__RECORD EXCERPTS__:
● ● ● ● ● ● ●

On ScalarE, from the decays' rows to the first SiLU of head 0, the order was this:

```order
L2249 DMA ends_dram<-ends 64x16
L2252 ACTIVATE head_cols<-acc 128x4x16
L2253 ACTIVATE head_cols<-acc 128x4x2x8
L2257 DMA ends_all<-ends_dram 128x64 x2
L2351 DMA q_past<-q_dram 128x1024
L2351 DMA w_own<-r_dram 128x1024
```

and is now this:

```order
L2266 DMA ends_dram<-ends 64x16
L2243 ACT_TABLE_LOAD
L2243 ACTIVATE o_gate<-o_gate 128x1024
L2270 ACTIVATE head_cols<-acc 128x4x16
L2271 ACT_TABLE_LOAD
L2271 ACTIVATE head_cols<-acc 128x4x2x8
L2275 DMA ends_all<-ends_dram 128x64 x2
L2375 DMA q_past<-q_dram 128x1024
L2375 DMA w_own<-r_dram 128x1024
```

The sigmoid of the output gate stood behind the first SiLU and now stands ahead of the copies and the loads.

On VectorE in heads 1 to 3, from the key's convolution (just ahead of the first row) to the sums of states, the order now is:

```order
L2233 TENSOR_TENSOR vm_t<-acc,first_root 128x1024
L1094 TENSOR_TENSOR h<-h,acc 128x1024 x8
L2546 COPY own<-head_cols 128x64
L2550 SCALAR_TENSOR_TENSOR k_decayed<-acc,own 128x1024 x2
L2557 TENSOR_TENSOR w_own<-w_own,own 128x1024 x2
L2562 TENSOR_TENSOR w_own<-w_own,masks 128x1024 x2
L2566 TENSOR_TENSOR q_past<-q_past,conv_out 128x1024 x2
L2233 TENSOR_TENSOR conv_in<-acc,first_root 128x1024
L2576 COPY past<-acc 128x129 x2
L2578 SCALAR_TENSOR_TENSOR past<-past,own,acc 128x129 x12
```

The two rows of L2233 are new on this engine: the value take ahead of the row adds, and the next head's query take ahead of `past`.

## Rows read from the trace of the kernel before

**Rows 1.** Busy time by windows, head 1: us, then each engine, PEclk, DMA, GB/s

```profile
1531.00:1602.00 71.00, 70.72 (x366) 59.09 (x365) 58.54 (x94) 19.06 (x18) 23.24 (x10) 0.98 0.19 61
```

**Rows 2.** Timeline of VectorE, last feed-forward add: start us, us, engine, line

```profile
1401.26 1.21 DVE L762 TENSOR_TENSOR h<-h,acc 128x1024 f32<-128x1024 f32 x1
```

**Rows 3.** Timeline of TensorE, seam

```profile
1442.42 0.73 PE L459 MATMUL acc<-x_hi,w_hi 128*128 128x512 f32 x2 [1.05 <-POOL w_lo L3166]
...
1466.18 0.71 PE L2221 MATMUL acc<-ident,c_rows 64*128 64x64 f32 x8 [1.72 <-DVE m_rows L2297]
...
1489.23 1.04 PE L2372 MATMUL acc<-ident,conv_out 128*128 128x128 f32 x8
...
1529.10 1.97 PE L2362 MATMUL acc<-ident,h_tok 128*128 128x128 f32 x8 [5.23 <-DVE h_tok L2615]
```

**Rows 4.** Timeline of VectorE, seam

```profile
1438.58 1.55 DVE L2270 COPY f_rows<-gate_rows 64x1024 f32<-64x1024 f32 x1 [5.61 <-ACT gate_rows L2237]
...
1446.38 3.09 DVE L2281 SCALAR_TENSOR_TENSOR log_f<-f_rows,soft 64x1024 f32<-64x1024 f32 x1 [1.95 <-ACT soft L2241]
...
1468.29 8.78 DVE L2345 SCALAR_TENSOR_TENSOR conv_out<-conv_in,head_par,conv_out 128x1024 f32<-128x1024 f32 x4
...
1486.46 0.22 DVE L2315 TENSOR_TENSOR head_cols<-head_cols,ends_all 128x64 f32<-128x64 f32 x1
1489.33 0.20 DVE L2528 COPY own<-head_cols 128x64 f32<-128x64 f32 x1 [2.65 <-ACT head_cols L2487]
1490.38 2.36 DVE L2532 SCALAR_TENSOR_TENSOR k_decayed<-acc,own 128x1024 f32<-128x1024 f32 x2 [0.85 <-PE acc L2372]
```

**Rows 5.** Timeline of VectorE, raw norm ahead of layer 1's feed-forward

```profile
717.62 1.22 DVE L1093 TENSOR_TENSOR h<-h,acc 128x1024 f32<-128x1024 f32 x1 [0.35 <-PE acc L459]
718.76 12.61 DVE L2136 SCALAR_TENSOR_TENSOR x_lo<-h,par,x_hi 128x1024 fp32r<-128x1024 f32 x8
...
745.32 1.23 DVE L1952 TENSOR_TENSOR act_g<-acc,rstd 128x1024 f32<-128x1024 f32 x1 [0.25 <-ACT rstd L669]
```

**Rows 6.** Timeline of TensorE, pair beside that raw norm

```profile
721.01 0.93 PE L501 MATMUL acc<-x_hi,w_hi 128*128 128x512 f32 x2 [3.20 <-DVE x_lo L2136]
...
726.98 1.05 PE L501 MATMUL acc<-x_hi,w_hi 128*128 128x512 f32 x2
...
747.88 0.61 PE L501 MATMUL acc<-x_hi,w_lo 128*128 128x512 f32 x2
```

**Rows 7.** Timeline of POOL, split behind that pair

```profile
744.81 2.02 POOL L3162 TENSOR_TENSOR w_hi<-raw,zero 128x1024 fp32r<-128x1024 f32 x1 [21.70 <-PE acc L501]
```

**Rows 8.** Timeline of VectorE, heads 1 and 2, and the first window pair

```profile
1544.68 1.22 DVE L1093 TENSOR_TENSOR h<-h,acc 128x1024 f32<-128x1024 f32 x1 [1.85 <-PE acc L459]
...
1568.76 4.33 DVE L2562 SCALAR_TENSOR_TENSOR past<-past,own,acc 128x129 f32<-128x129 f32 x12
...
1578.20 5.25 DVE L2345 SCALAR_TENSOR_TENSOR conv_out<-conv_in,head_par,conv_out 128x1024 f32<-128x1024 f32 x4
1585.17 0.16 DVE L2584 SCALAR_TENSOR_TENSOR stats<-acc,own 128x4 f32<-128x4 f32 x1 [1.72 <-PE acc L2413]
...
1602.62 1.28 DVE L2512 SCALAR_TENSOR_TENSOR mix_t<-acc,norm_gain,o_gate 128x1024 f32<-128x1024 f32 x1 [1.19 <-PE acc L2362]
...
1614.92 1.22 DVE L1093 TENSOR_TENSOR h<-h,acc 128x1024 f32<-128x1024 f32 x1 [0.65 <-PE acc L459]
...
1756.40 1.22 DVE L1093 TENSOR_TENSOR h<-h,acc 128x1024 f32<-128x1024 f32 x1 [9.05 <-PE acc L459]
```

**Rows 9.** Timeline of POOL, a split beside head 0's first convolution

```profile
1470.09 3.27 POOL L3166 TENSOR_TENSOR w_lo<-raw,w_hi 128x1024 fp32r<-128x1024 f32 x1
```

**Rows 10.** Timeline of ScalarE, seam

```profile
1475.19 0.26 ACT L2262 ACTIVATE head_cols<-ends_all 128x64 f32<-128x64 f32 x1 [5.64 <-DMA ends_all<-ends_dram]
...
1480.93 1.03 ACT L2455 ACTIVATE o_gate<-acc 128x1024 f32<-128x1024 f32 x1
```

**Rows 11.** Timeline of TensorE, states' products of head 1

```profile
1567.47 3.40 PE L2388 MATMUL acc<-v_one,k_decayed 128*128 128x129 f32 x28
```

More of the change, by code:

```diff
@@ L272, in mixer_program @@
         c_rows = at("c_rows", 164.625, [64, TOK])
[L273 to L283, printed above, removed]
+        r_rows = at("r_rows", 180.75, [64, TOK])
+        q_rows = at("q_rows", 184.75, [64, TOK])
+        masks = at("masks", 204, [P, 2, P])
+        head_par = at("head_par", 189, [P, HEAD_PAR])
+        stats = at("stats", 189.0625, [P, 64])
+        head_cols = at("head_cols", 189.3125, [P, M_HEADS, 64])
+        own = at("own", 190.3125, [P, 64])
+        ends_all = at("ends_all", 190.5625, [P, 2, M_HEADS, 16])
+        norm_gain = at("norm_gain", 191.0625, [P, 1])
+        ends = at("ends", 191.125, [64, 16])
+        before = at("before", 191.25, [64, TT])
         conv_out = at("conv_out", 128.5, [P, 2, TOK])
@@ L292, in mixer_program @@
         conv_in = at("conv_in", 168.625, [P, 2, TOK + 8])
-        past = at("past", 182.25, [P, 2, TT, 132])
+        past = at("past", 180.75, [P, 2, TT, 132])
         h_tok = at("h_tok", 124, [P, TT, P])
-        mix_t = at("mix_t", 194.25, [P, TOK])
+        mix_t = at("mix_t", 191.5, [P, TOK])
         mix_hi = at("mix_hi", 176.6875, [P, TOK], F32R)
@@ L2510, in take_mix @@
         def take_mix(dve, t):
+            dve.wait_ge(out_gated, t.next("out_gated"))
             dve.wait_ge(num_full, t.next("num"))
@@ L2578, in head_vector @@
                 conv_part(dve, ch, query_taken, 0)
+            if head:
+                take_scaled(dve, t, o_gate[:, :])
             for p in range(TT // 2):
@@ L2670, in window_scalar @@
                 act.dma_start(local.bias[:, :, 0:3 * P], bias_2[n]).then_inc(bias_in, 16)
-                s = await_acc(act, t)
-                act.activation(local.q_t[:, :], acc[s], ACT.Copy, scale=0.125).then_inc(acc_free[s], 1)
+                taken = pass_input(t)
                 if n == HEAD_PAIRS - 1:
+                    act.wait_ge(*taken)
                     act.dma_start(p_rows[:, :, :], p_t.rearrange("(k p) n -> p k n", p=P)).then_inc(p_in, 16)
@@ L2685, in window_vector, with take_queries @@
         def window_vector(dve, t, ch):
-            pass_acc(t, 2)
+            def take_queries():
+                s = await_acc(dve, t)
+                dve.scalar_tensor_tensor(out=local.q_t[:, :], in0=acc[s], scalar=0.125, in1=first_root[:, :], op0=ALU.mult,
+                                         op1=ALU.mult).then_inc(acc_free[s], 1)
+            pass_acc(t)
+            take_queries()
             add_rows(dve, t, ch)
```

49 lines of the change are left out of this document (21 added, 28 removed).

● ● ● ● ● ● ●

__WHAT THE EXERCISE ASKS__: Where in the records above does the word "states" appear? Copy each line that holds it.

__WRITTEN SOLUTION__:
On VectorE in heads 1 to 3, from the key's convolution (just ahead of the first row) to the sums of states, the order now is:
**Rows 11.** Timeline of TensorE, states' products of head 1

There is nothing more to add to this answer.